== Segment start ==

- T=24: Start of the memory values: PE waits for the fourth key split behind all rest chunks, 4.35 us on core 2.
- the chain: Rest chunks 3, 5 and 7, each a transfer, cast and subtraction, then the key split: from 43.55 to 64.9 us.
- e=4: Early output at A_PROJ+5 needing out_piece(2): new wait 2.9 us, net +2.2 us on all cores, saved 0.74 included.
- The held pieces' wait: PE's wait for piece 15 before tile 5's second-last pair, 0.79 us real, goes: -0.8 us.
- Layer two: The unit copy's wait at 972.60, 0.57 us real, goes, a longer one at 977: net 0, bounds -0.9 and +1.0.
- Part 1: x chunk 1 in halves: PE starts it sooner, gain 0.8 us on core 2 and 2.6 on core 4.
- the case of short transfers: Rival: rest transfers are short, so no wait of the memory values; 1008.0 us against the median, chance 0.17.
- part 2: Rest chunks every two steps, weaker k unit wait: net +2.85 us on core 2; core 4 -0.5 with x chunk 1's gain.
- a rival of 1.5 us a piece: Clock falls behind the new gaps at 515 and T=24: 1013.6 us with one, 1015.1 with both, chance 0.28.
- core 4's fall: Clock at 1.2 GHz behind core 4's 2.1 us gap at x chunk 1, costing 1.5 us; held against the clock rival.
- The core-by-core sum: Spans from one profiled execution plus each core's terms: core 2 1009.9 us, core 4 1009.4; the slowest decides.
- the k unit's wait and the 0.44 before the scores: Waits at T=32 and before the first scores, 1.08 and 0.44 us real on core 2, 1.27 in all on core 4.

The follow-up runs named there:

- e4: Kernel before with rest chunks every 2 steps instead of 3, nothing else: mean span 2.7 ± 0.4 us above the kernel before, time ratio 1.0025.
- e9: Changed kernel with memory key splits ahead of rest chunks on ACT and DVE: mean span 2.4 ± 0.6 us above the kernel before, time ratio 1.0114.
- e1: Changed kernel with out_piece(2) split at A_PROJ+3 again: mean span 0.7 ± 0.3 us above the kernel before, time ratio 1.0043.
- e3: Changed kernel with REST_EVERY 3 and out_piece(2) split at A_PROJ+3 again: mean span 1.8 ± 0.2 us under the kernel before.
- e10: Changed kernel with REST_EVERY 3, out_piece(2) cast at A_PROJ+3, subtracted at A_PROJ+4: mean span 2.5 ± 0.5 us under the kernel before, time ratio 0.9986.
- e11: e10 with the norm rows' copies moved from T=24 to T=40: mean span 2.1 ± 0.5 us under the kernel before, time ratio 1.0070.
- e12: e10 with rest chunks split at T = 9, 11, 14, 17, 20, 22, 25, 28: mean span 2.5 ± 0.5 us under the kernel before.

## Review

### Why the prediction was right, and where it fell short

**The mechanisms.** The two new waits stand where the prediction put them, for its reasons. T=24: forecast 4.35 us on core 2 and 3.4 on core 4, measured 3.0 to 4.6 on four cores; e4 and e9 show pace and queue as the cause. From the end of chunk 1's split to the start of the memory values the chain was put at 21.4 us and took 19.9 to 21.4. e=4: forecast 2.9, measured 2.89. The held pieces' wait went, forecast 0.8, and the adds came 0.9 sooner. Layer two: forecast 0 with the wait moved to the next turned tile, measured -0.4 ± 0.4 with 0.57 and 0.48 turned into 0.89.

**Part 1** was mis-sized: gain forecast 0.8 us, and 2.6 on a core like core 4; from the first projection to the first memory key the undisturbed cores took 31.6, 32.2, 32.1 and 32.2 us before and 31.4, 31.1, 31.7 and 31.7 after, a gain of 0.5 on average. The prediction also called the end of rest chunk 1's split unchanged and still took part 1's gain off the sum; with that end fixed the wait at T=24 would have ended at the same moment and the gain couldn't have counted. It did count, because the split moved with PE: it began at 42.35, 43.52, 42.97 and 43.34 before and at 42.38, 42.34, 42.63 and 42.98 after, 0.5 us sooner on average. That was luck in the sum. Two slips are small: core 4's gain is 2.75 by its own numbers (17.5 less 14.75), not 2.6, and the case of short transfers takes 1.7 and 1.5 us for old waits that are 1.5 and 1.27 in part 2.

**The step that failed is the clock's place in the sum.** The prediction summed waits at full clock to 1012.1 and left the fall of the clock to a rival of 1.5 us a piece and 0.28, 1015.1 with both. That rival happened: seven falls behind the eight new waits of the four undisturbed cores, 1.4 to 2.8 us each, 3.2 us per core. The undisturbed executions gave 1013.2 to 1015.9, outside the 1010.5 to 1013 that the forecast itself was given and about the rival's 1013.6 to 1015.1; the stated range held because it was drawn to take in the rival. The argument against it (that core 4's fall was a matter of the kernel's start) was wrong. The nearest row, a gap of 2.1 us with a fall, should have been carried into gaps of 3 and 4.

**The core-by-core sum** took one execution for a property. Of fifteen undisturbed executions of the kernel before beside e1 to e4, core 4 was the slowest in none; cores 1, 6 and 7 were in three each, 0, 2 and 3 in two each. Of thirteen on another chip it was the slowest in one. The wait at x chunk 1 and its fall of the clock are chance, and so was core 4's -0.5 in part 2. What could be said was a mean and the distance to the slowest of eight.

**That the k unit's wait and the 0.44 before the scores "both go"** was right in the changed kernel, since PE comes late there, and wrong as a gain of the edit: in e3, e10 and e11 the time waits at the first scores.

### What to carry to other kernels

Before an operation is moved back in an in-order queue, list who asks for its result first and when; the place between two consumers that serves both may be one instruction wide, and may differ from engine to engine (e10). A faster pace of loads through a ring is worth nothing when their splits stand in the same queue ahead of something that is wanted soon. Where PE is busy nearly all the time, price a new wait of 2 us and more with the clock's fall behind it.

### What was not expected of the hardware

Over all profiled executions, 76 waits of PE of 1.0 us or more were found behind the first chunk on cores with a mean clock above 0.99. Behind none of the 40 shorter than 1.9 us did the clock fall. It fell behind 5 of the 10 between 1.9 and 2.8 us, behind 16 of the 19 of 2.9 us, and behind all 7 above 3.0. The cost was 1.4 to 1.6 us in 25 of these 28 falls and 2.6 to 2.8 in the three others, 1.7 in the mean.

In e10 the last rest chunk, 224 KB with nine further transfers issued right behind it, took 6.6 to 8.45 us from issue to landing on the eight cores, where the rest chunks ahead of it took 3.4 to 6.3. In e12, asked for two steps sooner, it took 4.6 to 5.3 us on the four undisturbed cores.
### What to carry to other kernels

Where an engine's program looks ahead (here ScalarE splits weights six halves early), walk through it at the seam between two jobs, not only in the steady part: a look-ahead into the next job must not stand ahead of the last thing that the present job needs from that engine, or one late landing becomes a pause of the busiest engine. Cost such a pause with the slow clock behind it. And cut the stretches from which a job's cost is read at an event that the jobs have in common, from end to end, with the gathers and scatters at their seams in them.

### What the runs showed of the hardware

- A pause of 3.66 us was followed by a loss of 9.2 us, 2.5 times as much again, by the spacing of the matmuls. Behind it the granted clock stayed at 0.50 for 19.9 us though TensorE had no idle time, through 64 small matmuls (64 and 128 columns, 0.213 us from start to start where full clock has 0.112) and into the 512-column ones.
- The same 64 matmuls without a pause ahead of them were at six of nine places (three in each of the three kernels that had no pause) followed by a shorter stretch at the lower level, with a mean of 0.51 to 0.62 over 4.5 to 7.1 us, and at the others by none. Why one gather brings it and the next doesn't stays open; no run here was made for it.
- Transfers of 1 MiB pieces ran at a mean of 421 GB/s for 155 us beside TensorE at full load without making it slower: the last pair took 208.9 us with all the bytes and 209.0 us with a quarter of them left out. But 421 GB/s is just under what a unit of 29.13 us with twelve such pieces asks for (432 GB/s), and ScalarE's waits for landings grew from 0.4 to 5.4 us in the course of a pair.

== Segment end ==
== Segment start ==

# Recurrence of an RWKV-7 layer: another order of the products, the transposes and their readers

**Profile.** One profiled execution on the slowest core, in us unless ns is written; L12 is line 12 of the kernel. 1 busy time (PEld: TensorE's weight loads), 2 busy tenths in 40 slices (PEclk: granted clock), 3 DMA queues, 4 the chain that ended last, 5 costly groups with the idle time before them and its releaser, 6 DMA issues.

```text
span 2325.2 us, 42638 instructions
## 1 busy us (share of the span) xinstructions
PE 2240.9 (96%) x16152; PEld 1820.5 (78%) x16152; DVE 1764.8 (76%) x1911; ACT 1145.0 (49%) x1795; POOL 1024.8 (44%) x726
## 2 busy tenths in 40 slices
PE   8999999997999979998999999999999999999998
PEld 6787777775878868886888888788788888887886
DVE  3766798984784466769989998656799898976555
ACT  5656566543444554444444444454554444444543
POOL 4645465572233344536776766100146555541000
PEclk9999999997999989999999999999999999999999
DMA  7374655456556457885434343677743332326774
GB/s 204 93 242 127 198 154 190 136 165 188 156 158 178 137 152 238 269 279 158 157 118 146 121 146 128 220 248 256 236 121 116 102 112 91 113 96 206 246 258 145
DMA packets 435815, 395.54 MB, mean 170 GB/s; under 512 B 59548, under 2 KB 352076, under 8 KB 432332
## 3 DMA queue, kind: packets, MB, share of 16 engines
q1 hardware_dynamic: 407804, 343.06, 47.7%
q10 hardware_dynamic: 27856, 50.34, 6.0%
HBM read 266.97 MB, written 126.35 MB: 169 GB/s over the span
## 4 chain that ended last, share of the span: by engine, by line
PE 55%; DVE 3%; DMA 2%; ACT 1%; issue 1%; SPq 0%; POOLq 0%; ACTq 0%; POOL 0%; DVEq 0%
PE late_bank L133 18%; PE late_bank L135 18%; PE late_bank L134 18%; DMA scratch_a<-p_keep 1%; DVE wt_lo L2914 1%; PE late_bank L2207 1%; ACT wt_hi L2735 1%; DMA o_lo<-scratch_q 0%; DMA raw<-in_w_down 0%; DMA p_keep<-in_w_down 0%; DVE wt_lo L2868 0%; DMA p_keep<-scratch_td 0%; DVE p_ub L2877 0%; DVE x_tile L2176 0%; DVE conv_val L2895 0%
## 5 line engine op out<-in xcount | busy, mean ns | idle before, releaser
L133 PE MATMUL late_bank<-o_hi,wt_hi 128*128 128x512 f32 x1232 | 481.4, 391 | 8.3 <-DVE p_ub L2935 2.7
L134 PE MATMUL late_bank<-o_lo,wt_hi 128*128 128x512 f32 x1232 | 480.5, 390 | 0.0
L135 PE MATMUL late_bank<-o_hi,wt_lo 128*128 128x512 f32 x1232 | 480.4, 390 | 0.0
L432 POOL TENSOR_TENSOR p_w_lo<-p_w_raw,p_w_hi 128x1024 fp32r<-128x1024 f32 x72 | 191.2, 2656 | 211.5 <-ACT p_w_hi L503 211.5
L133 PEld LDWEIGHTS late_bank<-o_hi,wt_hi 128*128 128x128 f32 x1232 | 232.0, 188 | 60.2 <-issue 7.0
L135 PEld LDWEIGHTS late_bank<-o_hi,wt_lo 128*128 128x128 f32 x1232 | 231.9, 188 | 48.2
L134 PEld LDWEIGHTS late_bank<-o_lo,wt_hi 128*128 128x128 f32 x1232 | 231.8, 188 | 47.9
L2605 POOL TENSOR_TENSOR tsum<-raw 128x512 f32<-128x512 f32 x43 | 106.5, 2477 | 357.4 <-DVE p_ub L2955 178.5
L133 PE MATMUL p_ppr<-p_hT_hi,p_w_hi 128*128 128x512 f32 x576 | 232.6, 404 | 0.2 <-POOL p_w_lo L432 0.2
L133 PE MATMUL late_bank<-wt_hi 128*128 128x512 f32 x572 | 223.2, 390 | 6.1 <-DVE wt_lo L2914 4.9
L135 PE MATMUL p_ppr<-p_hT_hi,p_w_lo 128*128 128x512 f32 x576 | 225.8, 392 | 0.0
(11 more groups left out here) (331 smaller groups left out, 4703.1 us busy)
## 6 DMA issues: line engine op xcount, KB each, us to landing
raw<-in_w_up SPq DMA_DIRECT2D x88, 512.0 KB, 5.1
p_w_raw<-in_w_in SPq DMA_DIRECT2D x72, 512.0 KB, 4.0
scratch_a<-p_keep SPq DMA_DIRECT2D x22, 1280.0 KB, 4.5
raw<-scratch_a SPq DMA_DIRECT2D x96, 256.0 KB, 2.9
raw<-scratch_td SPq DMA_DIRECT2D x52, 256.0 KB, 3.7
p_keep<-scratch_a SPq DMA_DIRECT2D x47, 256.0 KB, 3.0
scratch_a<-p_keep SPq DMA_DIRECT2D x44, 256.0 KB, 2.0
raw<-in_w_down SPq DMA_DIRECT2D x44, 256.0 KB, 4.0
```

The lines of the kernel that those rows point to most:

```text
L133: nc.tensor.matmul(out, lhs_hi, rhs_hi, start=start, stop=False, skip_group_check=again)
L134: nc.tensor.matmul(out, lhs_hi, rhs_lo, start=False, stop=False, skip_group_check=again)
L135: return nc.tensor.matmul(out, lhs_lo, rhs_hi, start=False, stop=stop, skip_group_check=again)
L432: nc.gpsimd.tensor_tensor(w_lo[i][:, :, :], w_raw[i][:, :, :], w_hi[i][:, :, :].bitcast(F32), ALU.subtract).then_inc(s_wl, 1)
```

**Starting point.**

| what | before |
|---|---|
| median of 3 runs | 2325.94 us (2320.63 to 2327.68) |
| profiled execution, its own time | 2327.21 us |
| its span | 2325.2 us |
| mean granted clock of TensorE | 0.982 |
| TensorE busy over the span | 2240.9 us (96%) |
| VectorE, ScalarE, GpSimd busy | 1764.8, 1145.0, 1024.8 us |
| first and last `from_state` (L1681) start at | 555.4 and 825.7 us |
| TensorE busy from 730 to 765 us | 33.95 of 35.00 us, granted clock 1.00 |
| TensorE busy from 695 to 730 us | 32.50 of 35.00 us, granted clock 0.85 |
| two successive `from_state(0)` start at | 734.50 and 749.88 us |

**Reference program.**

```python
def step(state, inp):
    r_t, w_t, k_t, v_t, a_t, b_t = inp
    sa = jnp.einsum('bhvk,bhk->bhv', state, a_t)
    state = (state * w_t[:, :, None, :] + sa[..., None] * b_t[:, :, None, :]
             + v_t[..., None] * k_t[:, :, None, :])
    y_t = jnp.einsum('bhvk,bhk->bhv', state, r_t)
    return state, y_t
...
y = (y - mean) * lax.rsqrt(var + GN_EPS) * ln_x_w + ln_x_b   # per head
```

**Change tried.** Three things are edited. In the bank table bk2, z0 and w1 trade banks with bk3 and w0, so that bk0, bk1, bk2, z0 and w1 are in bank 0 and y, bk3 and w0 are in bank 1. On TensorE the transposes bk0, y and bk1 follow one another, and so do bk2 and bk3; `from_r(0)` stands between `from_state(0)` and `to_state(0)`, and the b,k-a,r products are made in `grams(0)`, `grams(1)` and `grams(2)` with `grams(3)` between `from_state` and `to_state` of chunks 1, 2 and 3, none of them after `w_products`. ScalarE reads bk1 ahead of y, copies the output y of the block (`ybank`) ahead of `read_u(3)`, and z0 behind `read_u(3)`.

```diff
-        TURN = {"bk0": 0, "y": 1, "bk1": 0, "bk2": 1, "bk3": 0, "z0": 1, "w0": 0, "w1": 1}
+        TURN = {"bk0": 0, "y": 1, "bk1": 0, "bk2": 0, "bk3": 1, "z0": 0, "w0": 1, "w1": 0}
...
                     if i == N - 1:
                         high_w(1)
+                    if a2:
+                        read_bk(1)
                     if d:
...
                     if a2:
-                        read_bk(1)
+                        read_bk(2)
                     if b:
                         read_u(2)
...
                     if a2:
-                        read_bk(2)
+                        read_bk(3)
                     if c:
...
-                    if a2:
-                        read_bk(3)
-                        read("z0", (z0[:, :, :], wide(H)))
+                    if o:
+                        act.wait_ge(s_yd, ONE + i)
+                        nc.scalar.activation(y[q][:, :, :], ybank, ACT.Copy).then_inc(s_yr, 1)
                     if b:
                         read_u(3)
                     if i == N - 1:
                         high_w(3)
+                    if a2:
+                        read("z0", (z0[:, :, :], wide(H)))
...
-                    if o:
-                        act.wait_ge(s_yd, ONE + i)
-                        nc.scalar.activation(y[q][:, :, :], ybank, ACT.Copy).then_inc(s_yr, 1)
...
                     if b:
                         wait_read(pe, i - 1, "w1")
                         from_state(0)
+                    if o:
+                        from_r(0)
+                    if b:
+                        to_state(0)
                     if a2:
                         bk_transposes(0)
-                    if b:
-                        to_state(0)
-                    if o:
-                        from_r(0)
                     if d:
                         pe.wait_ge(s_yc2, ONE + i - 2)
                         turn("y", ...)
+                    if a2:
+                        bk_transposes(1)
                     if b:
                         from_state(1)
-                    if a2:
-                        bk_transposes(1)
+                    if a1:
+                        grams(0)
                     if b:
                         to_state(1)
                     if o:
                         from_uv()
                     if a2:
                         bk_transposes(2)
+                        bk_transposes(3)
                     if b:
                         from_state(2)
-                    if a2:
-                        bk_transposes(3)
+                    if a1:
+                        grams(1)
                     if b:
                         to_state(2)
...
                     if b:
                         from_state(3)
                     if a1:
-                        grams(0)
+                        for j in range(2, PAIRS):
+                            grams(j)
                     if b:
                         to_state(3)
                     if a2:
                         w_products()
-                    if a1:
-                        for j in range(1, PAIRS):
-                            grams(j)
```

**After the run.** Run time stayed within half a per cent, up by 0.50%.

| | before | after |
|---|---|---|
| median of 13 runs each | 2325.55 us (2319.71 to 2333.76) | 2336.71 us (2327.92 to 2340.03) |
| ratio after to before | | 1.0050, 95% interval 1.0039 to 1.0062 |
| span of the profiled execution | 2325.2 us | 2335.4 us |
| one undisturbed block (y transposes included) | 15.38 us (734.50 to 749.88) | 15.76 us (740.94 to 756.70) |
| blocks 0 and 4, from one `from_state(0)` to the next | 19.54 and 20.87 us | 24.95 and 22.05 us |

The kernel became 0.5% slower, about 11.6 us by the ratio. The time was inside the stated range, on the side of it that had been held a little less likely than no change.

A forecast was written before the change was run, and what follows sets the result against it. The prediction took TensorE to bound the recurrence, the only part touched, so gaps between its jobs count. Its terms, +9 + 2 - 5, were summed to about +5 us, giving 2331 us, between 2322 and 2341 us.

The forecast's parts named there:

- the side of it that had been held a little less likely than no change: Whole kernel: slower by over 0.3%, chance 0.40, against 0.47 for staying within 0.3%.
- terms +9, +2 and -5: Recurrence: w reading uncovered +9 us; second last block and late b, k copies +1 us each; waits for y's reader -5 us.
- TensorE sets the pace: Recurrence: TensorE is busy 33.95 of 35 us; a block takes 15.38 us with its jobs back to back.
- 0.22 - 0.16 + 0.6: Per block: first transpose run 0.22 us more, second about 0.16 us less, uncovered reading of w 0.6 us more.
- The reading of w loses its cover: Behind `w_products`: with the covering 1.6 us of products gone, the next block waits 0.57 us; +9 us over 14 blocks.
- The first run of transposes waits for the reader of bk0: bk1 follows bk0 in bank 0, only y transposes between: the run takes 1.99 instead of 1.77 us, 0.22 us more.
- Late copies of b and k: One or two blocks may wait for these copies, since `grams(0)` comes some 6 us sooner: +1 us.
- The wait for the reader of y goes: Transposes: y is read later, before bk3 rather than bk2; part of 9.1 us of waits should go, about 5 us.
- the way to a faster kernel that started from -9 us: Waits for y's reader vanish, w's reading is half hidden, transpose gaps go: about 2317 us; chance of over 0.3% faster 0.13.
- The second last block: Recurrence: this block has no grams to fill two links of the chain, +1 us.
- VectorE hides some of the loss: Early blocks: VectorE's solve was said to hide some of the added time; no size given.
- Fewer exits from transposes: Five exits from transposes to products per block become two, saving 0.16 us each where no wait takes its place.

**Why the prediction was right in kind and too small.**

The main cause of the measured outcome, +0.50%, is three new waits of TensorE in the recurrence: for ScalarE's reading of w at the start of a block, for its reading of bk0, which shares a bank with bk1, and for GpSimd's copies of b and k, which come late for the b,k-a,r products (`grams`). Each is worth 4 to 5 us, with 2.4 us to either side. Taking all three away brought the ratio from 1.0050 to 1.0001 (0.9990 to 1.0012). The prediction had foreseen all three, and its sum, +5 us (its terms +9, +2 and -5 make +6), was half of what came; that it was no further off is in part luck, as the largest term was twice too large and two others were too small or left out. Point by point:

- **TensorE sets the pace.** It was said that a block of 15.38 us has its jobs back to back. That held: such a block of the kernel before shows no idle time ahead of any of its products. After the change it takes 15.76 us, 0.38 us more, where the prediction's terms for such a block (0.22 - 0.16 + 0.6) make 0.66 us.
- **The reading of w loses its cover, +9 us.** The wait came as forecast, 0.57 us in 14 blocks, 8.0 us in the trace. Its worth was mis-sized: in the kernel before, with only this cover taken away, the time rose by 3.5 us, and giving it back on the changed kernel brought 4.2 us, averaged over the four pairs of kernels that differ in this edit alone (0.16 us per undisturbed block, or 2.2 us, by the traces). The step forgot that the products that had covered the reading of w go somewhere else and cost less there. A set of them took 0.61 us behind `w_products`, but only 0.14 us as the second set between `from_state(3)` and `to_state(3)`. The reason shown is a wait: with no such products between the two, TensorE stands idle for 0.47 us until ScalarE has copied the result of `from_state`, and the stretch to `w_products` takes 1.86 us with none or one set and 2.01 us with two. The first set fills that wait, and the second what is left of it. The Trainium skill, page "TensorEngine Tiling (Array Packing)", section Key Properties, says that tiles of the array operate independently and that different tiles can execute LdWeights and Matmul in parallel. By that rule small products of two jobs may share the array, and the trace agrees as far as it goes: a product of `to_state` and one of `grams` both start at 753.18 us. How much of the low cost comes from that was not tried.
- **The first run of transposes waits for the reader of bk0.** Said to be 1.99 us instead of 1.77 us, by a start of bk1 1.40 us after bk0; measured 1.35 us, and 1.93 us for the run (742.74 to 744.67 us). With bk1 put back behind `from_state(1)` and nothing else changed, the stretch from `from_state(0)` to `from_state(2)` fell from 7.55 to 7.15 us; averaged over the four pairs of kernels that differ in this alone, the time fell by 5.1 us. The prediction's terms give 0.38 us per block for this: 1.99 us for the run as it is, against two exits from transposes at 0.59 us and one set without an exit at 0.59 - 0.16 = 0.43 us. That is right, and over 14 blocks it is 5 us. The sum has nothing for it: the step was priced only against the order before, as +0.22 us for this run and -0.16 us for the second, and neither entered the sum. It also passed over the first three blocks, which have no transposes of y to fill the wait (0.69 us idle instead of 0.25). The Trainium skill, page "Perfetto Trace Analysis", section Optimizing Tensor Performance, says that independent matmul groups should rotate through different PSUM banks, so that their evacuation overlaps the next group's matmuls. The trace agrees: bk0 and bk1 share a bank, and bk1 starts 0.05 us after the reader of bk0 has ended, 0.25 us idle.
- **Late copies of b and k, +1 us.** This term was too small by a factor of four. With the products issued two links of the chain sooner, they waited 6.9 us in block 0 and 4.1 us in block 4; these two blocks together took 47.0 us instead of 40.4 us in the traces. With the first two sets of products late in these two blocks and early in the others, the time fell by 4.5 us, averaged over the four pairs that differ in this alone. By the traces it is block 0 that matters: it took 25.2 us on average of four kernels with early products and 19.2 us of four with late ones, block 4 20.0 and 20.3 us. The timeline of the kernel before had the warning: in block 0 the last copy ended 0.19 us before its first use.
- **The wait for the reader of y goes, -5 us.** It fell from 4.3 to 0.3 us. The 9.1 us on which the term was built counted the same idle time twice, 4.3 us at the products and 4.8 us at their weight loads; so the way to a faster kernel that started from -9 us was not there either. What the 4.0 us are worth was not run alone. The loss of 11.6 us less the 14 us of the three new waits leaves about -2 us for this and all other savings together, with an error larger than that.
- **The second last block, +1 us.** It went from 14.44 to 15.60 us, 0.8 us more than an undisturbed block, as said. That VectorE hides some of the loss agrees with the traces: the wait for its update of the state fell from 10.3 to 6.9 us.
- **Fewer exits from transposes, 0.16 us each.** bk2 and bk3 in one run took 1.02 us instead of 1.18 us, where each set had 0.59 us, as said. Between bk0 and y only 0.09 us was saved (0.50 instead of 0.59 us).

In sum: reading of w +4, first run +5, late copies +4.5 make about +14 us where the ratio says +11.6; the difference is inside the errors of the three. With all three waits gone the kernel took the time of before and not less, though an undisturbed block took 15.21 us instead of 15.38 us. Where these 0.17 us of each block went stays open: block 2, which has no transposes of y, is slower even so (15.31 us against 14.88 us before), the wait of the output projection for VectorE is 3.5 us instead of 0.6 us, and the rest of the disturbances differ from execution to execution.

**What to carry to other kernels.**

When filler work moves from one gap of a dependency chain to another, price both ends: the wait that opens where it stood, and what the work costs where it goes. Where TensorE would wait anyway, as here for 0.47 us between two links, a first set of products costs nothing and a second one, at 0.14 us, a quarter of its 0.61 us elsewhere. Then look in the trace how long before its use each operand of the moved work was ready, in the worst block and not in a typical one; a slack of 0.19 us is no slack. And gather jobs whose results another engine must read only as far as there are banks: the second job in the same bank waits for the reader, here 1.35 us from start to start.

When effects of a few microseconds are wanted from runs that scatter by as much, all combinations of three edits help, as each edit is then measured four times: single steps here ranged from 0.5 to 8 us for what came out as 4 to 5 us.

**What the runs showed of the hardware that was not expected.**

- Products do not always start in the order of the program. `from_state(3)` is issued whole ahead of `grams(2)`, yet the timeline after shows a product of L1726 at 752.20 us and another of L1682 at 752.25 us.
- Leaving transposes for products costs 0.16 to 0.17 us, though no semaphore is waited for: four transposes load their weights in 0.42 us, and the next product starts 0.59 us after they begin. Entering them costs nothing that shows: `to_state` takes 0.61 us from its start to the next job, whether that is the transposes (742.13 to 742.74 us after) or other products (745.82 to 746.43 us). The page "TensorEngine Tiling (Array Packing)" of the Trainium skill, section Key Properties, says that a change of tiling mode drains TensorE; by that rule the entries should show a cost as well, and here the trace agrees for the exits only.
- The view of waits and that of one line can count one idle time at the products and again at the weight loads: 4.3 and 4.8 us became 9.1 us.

== Segment end ==

**What is needed**
Would you output, from the records above, exactly the run of lines that starts at the line containing "- T=24: Start" and ends at the line containing "- e9: Changed", and only that run?

**Task answer**
- T=24: Start of the memory values: PE waits for the fourth key split behind all rest chunks, 4.35 us on core 2.
- the chain: Rest chunks 3, 5 and 7, each a transfer, cast and subtraction, then the key split: from 43.55 to 64.9 us.
- e=4: Early output at A_PROJ+5 needing out_piece(2): new wait 2.9 us, net +2.2 us on all cores, saved 0.74 included.
- The held pieces' wait: PE's wait for piece 15 before tile 5's second-last pair, 0.79 us real, goes: -0.8 us.
- Layer two: The unit copy's wait at 972.60, 0.57 us real, goes, a longer one at 977: net 0, bounds -0.9 and +1.0.
- Part 1: x chunk 1 in halves: PE starts it sooner, gain 0.8 us on core 2 and 2.6 on core 4.
- the case of short transfers: Rival: rest transfers are short, so no wait of the memory values; 1008.0 us against the median, chance 0.17.
- part 2: Rest chunks every two steps, weaker k unit wait: net +2.85 us on core 2; core 4 -0.5 with x chunk 1's gain.
- a rival of 1.5 us a piece: Clock falls behind the new gaps at 515 and T=24: 1013.6 us with one, 1015.1 with both, chance 0.28.
- core 4's fall: Clock at 1.2 GHz behind core 4's 2.1 us gap at x chunk 1, costing 1.5 us; held against the clock rival.
- The core-by-core sum: Spans from one profiled execution plus each core's terms: core 2 1009.9 us, core 4 1009.4; the slowest decides.
- the k unit's wait and the 0.44 before the scores: Waits at T=32 and before the first scores, 1.08 and 0.44 us real on core 2, 1.27 in all on core 4.

The follow-up runs named there:

- e4: Kernel before with rest chunks every 2 steps instead of 3, nothing else: mean span 2.7 ± 0.4 us above the kernel before, time ratio 1.0025.
- e9: Changed kernel with memory key splits ahead of rest chunks on ACT and DVE: mean span 2.4 ± 0.6 us above the kernel before, time ratio 1.0114.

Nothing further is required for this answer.